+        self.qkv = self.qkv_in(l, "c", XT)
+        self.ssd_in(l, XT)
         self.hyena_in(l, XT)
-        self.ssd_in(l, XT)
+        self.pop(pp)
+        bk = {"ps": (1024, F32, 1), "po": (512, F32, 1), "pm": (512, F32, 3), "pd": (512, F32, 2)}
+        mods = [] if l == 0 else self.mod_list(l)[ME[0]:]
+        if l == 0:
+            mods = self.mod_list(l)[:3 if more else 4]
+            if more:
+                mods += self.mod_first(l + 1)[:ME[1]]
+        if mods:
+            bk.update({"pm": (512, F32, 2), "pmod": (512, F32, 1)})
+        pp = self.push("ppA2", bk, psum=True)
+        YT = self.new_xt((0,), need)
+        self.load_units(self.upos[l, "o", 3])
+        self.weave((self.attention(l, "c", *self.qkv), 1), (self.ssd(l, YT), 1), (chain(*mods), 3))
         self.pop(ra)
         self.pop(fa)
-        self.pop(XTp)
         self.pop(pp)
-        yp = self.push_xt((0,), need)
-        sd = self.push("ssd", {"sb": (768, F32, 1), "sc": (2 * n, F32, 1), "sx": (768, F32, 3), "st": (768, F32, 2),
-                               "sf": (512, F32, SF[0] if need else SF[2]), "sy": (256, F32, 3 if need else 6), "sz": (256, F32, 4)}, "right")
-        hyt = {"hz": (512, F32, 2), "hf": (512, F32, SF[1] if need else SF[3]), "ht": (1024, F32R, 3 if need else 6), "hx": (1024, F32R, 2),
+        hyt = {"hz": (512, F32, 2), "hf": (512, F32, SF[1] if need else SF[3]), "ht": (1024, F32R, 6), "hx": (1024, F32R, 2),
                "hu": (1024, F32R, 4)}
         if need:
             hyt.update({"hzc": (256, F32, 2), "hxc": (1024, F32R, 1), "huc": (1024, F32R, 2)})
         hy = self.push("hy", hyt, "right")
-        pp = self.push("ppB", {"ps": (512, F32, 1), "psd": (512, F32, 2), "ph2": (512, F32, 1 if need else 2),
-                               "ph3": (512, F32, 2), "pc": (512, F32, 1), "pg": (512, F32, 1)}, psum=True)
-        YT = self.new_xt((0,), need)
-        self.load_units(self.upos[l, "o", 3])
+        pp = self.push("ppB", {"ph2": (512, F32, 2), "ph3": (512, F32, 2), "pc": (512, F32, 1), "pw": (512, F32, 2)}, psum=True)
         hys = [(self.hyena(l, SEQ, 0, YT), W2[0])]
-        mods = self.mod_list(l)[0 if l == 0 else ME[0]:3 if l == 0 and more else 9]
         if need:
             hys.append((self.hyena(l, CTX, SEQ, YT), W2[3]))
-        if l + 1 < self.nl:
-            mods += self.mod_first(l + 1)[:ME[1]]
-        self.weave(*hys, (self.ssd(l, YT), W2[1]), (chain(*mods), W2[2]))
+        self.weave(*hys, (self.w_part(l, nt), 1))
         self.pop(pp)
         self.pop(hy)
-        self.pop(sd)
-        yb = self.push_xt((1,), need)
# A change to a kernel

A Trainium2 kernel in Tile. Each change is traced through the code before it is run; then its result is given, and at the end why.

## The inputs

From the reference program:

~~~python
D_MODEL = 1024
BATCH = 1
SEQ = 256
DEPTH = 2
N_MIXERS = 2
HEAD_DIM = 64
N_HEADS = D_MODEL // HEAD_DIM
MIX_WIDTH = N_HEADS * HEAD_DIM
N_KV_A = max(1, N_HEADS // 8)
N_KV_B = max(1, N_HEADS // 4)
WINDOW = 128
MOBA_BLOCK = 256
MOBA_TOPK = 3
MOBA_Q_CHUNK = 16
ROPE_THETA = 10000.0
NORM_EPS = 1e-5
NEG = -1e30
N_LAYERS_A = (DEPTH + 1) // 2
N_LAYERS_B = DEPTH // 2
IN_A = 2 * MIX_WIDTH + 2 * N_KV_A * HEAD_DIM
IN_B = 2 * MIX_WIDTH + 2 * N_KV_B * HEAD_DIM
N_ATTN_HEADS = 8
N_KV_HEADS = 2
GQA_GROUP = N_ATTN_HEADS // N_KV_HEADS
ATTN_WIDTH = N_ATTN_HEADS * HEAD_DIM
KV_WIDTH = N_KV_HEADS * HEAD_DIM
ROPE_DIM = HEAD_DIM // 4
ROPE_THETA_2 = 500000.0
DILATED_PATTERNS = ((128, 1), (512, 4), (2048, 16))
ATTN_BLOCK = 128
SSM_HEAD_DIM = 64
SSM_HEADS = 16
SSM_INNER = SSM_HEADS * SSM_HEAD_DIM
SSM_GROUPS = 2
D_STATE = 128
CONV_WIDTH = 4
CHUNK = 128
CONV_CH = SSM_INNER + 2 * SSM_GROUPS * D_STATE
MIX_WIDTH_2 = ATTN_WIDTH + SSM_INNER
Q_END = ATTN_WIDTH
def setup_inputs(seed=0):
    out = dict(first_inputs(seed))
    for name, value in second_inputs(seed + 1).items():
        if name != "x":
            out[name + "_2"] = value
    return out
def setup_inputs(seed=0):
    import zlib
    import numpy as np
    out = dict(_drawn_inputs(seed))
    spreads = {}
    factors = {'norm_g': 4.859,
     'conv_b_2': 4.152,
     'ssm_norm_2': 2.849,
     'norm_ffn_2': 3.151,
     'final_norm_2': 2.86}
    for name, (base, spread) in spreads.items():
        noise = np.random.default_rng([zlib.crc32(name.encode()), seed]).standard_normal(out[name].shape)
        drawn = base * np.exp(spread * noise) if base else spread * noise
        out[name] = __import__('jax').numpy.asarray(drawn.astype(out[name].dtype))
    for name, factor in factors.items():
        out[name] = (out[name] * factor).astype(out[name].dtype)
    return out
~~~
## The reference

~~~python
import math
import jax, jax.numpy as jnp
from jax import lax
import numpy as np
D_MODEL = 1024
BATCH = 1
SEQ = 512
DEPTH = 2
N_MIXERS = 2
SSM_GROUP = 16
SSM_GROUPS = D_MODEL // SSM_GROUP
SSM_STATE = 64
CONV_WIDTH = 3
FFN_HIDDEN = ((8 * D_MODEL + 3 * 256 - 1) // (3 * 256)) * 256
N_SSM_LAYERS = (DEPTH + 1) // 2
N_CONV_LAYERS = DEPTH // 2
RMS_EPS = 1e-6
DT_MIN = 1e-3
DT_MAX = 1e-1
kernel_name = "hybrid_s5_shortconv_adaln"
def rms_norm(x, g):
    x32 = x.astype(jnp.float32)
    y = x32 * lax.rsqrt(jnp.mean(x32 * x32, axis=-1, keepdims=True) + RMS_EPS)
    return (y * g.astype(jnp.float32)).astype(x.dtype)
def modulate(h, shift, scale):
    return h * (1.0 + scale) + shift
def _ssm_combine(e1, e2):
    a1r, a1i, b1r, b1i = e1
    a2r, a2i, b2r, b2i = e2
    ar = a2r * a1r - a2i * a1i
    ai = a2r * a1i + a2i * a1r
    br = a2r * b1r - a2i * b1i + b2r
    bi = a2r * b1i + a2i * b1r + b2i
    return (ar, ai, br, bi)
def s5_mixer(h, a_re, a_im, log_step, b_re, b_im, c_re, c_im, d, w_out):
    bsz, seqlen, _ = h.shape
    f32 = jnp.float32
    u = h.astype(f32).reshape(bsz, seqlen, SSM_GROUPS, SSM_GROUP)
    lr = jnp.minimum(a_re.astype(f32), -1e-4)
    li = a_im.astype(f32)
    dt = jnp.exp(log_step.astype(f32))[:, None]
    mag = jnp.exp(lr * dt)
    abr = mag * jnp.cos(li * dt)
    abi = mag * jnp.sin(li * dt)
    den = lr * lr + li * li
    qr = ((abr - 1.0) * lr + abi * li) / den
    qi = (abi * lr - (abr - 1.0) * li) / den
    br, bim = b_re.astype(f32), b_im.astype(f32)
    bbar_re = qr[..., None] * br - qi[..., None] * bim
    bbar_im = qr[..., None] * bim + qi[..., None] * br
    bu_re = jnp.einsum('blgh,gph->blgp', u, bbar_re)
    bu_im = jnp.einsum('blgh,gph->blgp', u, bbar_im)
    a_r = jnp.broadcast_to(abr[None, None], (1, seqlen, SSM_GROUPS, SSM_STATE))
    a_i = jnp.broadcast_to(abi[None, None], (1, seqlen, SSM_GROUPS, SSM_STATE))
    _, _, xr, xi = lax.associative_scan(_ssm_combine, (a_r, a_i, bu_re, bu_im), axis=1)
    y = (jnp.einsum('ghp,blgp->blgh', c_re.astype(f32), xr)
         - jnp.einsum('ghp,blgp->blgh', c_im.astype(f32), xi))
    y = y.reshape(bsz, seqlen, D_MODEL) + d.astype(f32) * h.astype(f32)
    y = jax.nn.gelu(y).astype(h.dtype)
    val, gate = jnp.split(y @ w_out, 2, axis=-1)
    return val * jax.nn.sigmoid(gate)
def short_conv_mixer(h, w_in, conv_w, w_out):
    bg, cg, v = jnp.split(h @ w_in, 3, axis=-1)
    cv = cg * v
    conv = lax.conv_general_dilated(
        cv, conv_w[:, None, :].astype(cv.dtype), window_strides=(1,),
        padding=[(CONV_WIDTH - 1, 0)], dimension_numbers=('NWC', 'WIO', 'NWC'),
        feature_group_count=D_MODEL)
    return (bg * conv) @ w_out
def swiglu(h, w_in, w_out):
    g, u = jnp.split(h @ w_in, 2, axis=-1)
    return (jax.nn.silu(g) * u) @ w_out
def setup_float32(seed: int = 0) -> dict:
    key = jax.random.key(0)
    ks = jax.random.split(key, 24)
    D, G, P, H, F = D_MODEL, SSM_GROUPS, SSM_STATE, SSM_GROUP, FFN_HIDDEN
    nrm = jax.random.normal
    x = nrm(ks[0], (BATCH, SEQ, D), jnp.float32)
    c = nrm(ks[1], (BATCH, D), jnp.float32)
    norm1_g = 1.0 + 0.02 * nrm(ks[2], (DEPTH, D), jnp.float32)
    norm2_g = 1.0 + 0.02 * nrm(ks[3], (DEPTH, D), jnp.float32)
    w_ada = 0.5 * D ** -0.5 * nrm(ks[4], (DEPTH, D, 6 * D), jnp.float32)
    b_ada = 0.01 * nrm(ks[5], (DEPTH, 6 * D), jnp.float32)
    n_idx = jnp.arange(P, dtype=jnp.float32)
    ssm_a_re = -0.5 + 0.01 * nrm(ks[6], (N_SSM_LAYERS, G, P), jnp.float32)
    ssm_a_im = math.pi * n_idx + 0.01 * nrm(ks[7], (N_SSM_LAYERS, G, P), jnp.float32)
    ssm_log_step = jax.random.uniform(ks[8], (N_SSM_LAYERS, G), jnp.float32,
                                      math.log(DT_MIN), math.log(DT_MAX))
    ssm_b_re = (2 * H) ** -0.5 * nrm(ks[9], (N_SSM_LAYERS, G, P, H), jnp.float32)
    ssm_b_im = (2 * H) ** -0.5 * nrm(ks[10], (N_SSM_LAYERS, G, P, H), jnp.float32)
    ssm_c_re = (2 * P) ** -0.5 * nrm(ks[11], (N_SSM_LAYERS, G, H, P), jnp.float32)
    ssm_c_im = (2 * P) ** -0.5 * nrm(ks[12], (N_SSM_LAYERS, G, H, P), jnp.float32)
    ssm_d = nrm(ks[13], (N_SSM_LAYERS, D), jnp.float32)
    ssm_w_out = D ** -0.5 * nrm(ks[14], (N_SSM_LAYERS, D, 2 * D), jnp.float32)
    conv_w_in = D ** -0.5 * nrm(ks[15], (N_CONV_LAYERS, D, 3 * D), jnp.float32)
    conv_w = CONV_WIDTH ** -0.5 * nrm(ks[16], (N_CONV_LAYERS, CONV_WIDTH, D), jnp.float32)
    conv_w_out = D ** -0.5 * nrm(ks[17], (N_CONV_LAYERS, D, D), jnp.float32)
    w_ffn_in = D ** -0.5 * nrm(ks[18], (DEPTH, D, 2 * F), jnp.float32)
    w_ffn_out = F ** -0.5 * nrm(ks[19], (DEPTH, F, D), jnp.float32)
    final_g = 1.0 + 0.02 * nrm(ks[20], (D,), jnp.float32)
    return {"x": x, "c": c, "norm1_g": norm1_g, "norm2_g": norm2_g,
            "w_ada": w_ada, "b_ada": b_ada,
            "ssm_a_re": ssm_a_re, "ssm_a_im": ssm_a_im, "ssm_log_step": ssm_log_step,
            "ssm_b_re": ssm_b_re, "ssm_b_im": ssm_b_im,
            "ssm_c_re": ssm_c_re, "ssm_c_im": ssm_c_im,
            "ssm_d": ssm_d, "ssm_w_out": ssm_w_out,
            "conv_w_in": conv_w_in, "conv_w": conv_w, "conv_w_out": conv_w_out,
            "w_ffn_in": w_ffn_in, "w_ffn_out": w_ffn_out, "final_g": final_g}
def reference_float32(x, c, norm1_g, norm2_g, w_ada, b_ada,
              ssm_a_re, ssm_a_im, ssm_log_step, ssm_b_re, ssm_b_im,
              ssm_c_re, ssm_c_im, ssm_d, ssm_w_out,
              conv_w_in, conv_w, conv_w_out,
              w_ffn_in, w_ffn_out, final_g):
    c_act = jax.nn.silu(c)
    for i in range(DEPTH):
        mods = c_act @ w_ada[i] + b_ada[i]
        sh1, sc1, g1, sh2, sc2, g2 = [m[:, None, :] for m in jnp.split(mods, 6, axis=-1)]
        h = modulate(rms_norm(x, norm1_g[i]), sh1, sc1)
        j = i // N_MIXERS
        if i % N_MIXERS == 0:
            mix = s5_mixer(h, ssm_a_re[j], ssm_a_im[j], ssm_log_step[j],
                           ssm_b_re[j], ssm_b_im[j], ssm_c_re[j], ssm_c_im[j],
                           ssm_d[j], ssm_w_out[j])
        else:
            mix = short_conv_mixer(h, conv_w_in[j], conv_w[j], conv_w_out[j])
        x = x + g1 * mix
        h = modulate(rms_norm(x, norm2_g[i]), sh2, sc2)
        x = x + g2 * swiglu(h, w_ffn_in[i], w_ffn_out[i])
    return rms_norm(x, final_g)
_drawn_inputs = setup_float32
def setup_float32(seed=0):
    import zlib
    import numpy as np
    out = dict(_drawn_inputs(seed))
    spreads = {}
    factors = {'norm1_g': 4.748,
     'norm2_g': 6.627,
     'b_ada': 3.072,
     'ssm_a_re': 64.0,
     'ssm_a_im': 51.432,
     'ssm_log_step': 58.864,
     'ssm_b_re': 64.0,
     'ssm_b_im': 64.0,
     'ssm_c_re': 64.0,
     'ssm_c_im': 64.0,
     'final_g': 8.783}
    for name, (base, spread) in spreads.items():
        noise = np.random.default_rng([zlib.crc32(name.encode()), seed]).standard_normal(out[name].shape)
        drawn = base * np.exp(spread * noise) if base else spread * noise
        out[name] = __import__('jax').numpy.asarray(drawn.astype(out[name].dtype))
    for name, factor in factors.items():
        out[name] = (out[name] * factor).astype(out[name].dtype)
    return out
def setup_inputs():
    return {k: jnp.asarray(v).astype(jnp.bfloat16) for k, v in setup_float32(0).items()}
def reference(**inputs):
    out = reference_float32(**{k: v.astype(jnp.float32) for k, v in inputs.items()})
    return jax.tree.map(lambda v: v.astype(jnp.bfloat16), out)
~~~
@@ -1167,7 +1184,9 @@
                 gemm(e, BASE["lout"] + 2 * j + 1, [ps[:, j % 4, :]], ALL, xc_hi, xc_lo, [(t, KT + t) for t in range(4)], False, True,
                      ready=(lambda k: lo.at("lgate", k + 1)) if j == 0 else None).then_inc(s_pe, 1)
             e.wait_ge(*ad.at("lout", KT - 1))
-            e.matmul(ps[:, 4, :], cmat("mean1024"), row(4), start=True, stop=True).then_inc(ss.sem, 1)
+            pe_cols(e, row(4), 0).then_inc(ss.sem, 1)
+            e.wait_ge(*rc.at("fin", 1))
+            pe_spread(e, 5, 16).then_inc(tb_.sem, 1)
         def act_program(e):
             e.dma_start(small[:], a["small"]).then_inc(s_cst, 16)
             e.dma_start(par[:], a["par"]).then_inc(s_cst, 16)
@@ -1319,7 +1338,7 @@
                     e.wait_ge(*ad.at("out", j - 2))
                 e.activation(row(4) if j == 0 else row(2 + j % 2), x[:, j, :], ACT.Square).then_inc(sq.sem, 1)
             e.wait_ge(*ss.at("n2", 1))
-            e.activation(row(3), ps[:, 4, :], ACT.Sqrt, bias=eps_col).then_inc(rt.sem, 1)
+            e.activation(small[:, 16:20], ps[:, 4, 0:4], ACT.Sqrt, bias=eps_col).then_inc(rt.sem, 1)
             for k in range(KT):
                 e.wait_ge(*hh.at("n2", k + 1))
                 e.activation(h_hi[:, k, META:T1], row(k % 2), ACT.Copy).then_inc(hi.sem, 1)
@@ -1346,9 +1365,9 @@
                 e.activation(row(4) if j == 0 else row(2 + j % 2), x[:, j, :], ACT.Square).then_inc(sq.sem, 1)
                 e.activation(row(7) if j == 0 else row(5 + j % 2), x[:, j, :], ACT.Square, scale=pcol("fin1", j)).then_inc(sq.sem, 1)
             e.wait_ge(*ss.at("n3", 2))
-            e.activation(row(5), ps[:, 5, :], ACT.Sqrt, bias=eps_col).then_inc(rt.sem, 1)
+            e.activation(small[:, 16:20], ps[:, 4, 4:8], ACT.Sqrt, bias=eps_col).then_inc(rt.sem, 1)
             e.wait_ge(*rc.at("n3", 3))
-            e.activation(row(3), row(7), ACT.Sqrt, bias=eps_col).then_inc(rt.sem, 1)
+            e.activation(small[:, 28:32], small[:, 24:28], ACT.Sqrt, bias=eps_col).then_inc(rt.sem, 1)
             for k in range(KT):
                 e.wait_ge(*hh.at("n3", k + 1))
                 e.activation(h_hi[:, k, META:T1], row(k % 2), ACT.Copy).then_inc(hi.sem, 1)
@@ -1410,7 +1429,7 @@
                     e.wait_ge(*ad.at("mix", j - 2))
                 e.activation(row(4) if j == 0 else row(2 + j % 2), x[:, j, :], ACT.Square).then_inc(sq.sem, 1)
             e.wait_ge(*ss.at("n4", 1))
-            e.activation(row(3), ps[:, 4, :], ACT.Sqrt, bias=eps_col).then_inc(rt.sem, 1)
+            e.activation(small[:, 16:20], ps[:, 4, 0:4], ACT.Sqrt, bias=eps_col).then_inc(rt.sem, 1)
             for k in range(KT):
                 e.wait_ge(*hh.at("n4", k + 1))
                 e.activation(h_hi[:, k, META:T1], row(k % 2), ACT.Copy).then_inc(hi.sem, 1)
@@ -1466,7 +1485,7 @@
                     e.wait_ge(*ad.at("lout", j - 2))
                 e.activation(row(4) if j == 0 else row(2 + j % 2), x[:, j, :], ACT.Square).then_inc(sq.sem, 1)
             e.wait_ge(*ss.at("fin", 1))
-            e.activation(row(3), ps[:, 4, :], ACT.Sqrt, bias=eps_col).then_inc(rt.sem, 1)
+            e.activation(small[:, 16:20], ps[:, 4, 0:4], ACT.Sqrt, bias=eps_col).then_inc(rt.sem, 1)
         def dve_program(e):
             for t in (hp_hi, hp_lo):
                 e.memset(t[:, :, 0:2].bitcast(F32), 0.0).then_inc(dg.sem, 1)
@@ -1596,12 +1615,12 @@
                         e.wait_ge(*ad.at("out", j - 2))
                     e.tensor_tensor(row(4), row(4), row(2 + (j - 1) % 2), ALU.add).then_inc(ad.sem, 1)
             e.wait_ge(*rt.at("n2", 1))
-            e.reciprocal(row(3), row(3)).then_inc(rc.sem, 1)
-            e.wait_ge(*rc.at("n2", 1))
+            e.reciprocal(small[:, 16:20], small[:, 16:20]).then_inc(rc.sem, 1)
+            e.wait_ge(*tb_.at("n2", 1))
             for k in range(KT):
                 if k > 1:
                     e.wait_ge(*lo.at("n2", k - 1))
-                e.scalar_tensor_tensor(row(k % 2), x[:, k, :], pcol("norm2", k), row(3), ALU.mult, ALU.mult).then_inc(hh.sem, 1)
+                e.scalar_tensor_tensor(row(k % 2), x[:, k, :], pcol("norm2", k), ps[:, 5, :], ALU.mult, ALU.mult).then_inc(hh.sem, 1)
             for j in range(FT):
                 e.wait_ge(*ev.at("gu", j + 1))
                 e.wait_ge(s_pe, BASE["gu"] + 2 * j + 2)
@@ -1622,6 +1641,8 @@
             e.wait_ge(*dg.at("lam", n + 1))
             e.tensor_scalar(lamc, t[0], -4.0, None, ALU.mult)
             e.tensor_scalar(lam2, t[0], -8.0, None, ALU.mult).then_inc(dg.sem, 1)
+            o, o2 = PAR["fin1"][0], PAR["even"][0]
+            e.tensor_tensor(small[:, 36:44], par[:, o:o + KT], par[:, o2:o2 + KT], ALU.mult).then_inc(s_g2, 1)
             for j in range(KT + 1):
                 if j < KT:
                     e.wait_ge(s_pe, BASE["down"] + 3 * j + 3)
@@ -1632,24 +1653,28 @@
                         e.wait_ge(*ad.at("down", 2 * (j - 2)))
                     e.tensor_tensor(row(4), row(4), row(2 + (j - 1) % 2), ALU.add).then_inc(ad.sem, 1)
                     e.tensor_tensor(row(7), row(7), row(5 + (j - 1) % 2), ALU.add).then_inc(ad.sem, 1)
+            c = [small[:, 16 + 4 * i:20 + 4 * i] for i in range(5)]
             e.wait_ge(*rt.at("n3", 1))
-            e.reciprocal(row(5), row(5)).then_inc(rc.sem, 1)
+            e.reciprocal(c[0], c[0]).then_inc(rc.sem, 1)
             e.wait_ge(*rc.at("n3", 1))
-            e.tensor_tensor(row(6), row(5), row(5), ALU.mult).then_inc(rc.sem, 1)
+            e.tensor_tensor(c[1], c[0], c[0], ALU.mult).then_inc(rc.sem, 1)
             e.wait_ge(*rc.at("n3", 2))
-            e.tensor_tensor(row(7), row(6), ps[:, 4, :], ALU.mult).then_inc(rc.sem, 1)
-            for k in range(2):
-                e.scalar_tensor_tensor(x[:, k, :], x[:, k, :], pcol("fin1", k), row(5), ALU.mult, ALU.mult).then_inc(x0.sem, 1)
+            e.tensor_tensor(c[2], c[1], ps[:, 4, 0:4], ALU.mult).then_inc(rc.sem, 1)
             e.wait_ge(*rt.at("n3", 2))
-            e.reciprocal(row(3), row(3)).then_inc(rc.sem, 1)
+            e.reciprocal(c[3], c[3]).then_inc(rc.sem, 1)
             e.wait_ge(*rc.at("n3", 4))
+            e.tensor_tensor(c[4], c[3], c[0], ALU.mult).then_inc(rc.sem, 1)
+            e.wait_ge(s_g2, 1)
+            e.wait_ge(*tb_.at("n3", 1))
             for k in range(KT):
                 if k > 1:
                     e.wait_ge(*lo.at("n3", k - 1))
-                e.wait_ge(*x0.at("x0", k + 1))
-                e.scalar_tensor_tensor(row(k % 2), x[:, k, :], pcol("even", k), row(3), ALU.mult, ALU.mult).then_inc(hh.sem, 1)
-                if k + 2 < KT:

----

Work task = Considering only the material above, set down every line from the one with "SSM_STATE = 64" to the one with "return (ar, ai, br, bi)", inclusive, exactly as written.

Task output =
SSM_STATE = 64
CONV_WIDTH = 3
FFN_HIDDEN = ((8 * D_MODEL + 3 * 256 - 1) // (3 * 256)) * 256
N_SSM_LAYERS = (DEPTH + 1) // 2
N_CONV_LAYERS = DEPTH // 2
RMS_EPS = 1e-6
DT_MIN = 1e-3
DT_MAX = 1e-1
kernel_name = "hybrid_s5_shortconv_adaln"
def rms_norm(x, g):
    x32 = x.astype(jnp.float32)
    y = x32 * lax.rsqrt(jnp.mean(x32 * x32, axis=-1, keepdims=True) + RMS_EPS)
    return (y * g.astype(jnp.float32)).astype(x.dtype)
def modulate(h, shift, scale):
    return h * (1.0 + scale) + shift
def _ssm_combine(e1, e2):
    a1r, a1i, b1r, b1i = e1
    a2r, a2i, b2r, b2i = e2
    ar = a2r * a1r - a2i * a1i
    ai = a2r * a1i + a2i * a1r
    br = a2r * b1r - a2i * b1i + b2r
    bi = a2r * b1i + a2i * b1r + b2i
    return (ar, ai, br, bi)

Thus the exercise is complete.